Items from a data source
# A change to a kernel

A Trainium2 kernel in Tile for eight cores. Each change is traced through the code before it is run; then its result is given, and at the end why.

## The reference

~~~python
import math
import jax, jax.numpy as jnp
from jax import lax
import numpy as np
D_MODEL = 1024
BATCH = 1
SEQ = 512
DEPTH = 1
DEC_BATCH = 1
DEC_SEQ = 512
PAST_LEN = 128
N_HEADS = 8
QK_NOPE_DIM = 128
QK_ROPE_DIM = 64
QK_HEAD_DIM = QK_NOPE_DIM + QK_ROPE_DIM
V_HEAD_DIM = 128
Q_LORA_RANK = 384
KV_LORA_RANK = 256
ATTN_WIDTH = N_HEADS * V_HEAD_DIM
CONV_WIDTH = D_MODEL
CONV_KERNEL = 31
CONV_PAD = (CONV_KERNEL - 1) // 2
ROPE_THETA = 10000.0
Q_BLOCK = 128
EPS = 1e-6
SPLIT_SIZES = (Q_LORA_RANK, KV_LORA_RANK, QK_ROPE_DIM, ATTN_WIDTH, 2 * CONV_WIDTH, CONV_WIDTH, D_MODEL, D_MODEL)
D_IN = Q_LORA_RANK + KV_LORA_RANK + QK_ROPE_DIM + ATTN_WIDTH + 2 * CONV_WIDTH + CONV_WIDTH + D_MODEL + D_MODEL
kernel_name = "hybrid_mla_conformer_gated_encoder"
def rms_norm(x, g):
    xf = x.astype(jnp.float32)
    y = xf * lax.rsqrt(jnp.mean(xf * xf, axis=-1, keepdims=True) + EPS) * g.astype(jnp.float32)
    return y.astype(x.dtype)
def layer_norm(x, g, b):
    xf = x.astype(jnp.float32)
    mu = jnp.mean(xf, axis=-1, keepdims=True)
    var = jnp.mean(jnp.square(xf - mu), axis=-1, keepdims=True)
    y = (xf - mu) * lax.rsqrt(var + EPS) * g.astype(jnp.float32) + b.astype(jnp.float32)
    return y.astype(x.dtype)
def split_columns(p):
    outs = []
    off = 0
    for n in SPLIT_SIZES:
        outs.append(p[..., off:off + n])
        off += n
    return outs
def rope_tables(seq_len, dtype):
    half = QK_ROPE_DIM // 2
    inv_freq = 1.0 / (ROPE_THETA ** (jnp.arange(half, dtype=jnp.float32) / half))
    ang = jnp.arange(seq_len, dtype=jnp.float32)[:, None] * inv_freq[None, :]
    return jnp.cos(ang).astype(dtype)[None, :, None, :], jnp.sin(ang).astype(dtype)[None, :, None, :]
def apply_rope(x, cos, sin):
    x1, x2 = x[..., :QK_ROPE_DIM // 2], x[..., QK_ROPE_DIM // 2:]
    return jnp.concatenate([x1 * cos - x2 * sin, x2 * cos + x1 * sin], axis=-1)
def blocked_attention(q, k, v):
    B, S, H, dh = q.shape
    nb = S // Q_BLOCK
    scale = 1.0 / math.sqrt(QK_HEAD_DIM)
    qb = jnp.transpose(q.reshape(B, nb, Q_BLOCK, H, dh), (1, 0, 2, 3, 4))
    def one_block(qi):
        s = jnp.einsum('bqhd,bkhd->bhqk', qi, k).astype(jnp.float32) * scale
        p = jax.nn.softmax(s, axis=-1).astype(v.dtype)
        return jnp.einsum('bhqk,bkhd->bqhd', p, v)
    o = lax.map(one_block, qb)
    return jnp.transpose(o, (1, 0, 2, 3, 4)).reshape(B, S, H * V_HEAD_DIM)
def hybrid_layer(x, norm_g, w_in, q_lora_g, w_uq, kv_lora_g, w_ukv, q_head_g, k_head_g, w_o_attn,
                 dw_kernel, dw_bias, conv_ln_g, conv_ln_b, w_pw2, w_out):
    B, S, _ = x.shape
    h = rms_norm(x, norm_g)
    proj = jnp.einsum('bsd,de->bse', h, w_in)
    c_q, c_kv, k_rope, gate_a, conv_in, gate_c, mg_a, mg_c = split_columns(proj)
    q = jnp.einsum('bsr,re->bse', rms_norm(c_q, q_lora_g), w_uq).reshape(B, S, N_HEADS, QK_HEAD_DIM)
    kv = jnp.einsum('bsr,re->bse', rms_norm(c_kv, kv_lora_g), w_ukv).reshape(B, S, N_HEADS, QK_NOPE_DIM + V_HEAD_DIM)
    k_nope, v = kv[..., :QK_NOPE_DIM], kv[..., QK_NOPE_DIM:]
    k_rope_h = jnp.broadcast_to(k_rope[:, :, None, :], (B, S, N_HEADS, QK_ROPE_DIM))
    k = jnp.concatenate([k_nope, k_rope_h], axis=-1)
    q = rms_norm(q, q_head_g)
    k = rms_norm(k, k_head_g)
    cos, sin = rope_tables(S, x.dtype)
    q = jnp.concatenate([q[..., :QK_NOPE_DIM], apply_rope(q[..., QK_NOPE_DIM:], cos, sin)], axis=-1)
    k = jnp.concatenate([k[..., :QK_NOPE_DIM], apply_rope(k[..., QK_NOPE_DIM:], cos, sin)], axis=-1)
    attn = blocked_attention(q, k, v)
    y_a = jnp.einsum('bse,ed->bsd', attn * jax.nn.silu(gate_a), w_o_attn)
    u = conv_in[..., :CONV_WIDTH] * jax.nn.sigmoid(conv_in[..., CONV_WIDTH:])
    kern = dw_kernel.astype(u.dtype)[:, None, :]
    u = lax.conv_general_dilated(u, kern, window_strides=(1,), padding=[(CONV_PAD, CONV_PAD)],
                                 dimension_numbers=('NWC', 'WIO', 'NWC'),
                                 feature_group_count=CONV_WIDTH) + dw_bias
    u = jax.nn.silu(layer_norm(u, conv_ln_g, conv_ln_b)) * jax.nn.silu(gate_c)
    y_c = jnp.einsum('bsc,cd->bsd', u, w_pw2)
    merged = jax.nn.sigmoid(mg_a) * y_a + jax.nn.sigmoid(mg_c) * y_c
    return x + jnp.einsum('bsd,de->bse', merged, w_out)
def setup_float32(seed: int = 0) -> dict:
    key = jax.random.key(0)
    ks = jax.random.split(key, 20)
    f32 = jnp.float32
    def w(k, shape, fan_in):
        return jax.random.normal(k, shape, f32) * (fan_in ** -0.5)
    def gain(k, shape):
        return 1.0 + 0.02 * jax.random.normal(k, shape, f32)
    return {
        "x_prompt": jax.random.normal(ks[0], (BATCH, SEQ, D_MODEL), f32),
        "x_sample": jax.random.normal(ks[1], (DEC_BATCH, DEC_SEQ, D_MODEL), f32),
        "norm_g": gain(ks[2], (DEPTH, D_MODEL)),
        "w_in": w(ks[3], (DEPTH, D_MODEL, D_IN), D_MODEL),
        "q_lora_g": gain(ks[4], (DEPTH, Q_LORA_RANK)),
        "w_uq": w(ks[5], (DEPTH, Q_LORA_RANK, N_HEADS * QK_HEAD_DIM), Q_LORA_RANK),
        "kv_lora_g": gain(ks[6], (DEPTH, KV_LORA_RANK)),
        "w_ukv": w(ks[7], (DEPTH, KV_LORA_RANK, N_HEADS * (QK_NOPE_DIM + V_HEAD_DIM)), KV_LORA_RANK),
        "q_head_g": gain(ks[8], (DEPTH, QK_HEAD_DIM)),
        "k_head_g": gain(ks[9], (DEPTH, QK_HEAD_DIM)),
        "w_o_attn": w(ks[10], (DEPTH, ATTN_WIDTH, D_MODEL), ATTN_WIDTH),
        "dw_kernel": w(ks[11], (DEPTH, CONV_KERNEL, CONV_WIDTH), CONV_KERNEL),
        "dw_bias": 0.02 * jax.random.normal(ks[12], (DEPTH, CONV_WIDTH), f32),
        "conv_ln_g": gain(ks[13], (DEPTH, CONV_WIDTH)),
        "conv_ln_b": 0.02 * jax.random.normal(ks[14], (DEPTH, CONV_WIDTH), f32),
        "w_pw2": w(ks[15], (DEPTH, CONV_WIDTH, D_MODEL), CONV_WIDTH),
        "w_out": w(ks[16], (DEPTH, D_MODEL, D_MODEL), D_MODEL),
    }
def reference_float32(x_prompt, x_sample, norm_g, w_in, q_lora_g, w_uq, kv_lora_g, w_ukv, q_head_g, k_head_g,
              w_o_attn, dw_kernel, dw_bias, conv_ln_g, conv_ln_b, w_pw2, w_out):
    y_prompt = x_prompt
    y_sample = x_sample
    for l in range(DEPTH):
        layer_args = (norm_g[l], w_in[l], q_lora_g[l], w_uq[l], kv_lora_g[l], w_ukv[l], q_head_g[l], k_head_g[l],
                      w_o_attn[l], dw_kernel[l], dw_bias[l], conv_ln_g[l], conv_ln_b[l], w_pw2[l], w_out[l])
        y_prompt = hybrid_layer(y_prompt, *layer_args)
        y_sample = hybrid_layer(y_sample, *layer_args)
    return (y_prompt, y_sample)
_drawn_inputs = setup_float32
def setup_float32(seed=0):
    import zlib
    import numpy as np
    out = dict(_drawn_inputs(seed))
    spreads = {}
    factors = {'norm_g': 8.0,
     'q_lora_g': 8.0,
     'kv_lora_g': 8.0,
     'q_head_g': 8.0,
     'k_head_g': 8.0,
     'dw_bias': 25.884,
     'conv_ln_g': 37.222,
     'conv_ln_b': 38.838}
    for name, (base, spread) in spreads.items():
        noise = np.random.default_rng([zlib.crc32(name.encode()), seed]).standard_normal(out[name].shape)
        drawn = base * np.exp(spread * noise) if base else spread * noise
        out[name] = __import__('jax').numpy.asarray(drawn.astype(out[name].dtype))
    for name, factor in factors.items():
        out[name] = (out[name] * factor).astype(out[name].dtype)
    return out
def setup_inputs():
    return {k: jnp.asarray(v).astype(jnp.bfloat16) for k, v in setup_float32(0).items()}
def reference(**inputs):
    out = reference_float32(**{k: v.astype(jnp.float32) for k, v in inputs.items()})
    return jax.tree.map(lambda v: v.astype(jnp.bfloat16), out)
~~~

--

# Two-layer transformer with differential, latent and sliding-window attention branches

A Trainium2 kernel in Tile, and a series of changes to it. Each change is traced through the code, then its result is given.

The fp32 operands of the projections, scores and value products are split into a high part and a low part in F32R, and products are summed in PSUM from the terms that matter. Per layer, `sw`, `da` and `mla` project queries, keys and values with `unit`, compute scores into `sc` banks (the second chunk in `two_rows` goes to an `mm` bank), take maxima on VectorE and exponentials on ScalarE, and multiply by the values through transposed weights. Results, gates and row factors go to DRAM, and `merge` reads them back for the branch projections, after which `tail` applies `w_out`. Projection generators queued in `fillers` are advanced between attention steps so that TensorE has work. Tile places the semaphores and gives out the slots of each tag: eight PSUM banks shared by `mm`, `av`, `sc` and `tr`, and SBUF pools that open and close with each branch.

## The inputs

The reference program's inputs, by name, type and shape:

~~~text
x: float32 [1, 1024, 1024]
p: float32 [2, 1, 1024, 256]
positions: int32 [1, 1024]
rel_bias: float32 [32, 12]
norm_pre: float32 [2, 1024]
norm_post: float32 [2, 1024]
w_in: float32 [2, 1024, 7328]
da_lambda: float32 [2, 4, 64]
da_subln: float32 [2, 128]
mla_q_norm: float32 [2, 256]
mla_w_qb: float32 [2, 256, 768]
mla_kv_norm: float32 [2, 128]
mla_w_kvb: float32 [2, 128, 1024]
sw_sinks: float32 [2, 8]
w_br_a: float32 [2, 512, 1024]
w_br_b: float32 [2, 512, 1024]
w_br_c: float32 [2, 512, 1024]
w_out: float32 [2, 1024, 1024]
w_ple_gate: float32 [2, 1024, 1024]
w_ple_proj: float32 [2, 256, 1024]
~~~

• _Problem requirements_
Check each line above for the word "keepdims", and copy the lines where it appears.

• _Task output_
    y = xf * lax.rsqrt(jnp.mean(xf * xf, axis=-1, keepdims=True) + EPS) * g.astype(jnp.float32)
    mu = jnp.mean(xf, axis=-1, keepdims=True)
    var = jnp.mean(jnp.square(xf - mu), axis=-1, keepdims=True)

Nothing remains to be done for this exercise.